== Work instructions ==
Find the line that contains "The version deadlocked.". Restate it and each following line exactly, through the end of the records.

Recorded data:

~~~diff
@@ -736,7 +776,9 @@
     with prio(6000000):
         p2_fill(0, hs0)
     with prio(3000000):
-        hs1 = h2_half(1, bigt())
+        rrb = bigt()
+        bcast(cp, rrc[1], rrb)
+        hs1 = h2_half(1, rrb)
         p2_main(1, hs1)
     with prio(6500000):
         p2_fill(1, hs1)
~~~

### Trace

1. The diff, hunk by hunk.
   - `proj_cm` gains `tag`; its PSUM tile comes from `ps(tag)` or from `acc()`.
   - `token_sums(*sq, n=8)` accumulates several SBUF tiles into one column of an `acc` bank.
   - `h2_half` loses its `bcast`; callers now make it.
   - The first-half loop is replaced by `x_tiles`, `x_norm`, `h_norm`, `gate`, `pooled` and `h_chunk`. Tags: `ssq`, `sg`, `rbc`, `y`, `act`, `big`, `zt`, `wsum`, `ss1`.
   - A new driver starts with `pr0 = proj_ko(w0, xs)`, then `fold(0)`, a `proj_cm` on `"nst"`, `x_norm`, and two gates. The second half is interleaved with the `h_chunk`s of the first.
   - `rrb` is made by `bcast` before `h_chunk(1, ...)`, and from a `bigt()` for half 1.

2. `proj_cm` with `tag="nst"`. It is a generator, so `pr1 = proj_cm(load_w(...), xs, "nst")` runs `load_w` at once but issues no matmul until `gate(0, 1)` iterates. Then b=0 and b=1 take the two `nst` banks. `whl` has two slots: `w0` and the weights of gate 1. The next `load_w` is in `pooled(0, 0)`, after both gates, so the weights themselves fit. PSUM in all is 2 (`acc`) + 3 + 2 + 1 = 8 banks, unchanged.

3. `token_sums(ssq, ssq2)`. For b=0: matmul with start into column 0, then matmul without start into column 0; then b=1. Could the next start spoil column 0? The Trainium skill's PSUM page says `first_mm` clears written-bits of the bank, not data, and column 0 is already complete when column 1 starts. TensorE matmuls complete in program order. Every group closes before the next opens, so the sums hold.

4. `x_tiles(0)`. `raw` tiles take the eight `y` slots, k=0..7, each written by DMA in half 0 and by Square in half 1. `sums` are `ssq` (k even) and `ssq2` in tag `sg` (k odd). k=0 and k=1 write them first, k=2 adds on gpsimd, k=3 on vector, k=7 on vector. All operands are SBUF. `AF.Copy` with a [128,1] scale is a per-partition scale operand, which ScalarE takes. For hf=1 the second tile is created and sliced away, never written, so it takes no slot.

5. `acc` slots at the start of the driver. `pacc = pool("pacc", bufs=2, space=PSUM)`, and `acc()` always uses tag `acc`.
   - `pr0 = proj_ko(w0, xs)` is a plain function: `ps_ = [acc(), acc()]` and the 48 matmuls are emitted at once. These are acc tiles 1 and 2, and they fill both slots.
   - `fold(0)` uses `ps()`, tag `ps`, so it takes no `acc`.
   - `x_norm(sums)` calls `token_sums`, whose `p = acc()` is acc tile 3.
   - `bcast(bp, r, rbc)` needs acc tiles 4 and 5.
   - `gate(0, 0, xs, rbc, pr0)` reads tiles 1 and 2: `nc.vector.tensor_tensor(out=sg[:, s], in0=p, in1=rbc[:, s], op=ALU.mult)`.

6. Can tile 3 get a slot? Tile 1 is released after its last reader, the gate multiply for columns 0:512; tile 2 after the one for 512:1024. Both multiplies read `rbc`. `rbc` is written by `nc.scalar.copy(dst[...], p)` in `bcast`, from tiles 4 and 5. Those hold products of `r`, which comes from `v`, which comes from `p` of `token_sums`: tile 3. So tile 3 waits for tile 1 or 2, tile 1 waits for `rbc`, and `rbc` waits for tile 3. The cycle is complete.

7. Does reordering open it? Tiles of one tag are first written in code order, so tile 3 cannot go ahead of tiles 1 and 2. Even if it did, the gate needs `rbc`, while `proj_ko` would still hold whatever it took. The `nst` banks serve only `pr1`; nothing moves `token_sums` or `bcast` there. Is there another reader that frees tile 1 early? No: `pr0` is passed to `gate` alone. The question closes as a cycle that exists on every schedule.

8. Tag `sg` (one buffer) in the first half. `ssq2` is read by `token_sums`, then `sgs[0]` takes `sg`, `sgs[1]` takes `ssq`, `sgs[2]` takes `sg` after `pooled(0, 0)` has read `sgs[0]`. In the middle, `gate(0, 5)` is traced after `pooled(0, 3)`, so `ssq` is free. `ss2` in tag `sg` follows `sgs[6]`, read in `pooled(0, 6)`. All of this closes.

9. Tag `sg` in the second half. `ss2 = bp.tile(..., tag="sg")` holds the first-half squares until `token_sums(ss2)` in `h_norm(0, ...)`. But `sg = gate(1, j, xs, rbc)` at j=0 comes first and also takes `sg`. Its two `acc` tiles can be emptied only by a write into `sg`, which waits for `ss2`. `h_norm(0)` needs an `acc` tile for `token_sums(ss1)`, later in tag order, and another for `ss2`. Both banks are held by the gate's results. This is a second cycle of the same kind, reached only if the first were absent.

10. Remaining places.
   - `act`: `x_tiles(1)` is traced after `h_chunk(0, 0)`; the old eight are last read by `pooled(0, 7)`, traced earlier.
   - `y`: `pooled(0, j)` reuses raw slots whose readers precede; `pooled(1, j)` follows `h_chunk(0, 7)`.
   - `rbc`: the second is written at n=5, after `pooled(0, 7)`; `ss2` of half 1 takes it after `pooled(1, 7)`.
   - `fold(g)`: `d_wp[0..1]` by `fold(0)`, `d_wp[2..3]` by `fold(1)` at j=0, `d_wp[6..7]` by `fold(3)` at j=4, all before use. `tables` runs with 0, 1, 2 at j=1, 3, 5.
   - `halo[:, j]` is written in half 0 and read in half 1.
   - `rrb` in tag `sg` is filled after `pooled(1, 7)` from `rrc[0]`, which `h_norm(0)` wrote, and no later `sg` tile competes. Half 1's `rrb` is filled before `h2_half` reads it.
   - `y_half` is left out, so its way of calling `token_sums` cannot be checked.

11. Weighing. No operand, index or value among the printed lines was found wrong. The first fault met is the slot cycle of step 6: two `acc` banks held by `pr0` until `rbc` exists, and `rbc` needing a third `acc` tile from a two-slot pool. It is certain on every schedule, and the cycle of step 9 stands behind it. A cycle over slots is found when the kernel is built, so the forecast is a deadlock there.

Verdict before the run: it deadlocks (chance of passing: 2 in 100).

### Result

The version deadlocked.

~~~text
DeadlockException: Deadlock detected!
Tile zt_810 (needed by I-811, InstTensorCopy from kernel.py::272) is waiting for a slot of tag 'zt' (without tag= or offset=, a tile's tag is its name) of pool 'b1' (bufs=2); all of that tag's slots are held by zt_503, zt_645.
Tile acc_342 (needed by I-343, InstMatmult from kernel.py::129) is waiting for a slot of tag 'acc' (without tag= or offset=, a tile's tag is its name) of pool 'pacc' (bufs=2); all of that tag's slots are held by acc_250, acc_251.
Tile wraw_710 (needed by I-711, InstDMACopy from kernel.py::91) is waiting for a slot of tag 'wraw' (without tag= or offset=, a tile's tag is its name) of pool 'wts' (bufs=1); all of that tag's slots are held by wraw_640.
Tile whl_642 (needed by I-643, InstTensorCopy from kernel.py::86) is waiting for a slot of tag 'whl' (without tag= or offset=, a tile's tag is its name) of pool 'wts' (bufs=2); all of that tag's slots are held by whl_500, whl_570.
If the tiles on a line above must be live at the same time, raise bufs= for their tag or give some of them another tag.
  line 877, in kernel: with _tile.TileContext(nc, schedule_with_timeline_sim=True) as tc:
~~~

== Solved problem ==
The version deadlocked.

~~~text
DeadlockException: Deadlock detected!
Tile zt_810 (needed by I-811, InstTensorCopy from kernel.py::272) is waiting for a slot of tag 'zt' (without tag= or offset=, a tile's tag is its name) of pool 'b1' (bufs=2); all of that tag's slots are held by zt_503, zt_645.
Tile acc_342 (needed by I-343, InstMatmult from kernel.py::129) is waiting for a slot of tag 'acc' (without tag= or offset=, a tile's tag is its name) of pool 'pacc' (bufs=2); all of that tag's slots are held by acc_250, acc_251.
Tile wraw_710 (needed by I-711, InstDMACopy from kernel.py::91) is waiting for a slot of tag 'wraw' (without tag= or offset=, a tile's tag is its name) of pool 'wts' (bufs=1); all of that tag's slots are held by wraw_640.
Tile whl_642 (needed by I-643, InstTensorCopy from kernel.py::86) is waiting for a slot of tag 'whl' (without tag= or offset=, a tile's tag is its name) of pool 'wts' (bufs=2); all of that tag's slots are held by whl_500, whl_570.
If the tiles on a line above must be live at the same time, raise bufs= for their tag or give some of them another tag.
  line 877, in kernel: with _tile.TileContext(nc, schedule_with_timeline_sim=True) as tc:
~~~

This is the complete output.